Task item —
Would you please copy every line from the records that contains the word "splits"?

Entries supplied —
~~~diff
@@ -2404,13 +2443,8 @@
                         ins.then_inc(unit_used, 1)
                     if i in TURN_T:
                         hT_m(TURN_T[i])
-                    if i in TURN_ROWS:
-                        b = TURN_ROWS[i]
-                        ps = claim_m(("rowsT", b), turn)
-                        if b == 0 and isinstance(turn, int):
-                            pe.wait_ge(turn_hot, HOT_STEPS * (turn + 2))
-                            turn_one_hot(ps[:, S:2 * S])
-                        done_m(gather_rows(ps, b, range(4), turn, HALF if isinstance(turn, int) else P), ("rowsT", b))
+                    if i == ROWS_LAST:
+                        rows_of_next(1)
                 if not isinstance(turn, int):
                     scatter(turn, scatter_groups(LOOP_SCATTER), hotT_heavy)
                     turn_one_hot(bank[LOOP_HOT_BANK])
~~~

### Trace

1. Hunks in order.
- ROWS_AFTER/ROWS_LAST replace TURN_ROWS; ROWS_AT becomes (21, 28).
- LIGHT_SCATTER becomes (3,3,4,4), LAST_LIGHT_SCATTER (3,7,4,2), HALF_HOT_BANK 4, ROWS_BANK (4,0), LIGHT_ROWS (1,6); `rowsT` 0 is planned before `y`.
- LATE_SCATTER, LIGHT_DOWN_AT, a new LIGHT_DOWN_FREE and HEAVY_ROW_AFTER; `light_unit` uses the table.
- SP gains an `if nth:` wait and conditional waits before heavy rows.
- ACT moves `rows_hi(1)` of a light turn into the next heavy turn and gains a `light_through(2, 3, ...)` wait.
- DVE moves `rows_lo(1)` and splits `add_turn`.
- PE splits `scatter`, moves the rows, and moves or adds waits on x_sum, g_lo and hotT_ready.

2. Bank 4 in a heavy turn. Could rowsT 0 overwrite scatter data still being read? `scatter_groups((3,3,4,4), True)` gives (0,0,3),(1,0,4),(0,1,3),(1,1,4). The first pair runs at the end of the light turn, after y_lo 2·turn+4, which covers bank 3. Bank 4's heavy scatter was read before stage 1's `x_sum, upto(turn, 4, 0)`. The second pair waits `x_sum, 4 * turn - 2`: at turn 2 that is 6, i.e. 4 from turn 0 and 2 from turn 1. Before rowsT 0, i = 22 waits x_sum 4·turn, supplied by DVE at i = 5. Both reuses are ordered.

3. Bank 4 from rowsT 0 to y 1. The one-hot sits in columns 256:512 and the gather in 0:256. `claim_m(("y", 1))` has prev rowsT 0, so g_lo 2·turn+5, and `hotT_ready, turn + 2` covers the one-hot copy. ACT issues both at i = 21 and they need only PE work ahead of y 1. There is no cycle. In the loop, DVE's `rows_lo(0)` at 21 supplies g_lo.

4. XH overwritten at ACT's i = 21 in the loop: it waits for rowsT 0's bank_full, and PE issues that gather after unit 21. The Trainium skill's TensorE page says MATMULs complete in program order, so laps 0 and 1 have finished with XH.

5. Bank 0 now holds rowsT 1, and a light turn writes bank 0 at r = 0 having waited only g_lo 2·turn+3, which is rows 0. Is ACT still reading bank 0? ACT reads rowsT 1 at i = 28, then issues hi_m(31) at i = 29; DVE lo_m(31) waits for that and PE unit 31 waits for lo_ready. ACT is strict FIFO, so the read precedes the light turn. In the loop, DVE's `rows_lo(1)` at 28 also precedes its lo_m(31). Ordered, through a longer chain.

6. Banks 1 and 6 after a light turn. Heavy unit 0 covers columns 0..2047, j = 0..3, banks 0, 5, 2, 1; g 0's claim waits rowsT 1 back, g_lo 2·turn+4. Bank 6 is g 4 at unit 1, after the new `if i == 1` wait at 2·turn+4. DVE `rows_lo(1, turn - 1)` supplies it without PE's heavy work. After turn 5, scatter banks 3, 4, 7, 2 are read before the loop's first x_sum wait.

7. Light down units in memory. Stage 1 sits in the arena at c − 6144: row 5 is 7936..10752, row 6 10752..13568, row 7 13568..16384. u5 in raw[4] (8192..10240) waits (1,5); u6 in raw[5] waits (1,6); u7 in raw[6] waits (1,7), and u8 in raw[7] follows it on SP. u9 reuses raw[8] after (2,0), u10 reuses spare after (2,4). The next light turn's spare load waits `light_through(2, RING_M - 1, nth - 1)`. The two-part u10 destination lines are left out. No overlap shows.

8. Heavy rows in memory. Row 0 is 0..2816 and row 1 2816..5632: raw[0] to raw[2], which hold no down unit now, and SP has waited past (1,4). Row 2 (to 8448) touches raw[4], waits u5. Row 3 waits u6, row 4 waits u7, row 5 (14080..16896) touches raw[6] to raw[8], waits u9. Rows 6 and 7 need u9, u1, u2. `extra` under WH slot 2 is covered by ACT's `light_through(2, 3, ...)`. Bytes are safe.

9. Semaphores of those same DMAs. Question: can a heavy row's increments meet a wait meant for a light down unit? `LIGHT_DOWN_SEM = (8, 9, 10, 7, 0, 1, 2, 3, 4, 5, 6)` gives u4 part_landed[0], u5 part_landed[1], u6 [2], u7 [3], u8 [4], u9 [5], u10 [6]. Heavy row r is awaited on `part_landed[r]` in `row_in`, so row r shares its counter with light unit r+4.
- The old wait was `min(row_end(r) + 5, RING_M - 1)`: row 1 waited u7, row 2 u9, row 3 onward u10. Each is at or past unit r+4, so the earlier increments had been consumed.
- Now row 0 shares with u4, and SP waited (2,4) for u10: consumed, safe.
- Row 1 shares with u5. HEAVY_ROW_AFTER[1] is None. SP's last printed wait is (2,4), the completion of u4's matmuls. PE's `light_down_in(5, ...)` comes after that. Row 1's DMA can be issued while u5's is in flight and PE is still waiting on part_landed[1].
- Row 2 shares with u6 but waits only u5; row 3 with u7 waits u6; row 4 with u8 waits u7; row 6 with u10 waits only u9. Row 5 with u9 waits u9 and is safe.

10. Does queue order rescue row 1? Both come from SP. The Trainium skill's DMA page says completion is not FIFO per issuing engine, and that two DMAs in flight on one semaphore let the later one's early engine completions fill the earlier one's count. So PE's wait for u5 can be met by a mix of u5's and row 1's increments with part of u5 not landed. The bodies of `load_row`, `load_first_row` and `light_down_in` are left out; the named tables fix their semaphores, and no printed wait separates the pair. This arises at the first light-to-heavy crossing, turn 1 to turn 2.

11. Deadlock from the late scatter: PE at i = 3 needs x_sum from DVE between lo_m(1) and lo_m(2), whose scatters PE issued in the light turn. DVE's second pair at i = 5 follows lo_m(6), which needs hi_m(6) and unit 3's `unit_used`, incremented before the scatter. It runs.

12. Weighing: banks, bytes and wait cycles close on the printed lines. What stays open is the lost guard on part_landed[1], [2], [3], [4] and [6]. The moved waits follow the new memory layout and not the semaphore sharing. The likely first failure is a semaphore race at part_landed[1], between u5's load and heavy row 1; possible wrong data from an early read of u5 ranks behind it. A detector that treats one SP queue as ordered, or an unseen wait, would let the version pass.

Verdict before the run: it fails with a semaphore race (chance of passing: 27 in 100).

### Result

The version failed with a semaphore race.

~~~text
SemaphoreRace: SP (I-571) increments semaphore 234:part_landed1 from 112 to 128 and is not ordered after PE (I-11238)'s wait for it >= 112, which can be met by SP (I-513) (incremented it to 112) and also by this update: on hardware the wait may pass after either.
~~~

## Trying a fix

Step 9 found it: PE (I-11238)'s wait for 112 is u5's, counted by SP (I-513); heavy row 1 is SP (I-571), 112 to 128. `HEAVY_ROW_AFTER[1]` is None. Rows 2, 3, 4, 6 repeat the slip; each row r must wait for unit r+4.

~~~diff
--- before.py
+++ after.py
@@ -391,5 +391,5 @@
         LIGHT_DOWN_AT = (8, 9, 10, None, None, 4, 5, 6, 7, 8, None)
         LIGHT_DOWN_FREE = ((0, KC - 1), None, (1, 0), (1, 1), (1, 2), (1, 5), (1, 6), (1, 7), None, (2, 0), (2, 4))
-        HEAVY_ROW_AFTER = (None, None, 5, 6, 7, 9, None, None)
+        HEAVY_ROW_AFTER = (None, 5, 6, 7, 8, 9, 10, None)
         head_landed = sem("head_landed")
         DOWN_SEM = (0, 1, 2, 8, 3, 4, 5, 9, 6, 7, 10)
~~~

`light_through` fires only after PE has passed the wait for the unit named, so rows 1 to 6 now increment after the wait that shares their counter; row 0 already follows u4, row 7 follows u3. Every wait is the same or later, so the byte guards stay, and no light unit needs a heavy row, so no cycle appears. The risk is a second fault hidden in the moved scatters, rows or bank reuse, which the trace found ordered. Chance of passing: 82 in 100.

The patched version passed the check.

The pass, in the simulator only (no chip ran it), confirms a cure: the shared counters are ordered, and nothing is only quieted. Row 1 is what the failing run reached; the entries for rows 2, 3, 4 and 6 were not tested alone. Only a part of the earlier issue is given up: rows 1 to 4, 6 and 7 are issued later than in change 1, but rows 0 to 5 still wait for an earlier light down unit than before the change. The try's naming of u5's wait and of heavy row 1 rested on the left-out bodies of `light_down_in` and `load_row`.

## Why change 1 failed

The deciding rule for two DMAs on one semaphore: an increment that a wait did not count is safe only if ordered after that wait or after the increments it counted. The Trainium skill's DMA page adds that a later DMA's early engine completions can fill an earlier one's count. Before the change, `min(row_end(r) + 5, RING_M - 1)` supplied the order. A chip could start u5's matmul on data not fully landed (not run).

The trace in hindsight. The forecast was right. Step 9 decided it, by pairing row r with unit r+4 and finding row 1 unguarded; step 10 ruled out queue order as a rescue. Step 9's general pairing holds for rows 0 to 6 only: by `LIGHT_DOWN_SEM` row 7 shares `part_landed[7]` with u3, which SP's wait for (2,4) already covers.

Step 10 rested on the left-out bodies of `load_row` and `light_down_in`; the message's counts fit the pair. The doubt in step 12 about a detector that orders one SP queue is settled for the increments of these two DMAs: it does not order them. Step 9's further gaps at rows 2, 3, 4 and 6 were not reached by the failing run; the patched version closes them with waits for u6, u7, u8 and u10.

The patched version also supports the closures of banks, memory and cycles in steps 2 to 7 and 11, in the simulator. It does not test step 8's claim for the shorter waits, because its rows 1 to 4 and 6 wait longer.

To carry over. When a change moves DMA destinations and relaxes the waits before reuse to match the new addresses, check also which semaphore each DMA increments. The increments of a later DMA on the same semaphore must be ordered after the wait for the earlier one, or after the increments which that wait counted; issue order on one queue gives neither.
==
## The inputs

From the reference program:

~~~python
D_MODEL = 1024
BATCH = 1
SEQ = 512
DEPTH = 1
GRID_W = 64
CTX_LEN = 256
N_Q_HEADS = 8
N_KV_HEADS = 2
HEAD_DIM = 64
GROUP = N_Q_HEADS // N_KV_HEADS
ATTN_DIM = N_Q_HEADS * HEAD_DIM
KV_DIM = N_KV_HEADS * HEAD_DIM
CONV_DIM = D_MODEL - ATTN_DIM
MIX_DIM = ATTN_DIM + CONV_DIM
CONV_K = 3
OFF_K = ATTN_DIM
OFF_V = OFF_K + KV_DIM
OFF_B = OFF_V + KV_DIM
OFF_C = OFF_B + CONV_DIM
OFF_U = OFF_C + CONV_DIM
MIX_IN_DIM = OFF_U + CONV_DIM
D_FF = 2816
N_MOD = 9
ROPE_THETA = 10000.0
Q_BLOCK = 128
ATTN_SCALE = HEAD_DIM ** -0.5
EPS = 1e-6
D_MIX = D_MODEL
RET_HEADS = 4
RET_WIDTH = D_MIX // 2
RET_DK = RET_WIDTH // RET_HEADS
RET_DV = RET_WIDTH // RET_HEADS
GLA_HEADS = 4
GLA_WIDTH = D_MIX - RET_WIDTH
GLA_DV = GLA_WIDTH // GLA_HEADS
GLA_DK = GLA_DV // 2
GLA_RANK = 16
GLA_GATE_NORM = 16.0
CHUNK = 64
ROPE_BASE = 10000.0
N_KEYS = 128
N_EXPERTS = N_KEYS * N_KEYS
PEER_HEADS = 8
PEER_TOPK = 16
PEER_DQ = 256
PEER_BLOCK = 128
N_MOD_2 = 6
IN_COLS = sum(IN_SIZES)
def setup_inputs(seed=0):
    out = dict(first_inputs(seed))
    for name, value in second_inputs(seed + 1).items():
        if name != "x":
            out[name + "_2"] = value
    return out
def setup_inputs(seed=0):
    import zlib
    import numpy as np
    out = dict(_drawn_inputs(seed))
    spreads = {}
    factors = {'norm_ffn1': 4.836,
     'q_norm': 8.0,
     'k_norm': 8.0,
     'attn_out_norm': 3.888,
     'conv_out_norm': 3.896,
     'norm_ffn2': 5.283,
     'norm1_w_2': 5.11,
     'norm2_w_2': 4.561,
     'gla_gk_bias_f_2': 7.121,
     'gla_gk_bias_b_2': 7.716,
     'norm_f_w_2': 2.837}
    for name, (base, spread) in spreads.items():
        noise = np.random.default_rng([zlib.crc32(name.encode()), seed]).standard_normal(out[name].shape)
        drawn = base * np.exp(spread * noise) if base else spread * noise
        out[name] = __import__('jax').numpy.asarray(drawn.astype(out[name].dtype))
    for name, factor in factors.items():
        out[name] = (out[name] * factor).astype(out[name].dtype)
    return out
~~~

The completed task —
- DVE moves `rows_lo(1)` and splits `add_turn`.
- PE splits `scatter`, moves the rows, and moves or adds waits on x_sum, g_lo and hotT_ready.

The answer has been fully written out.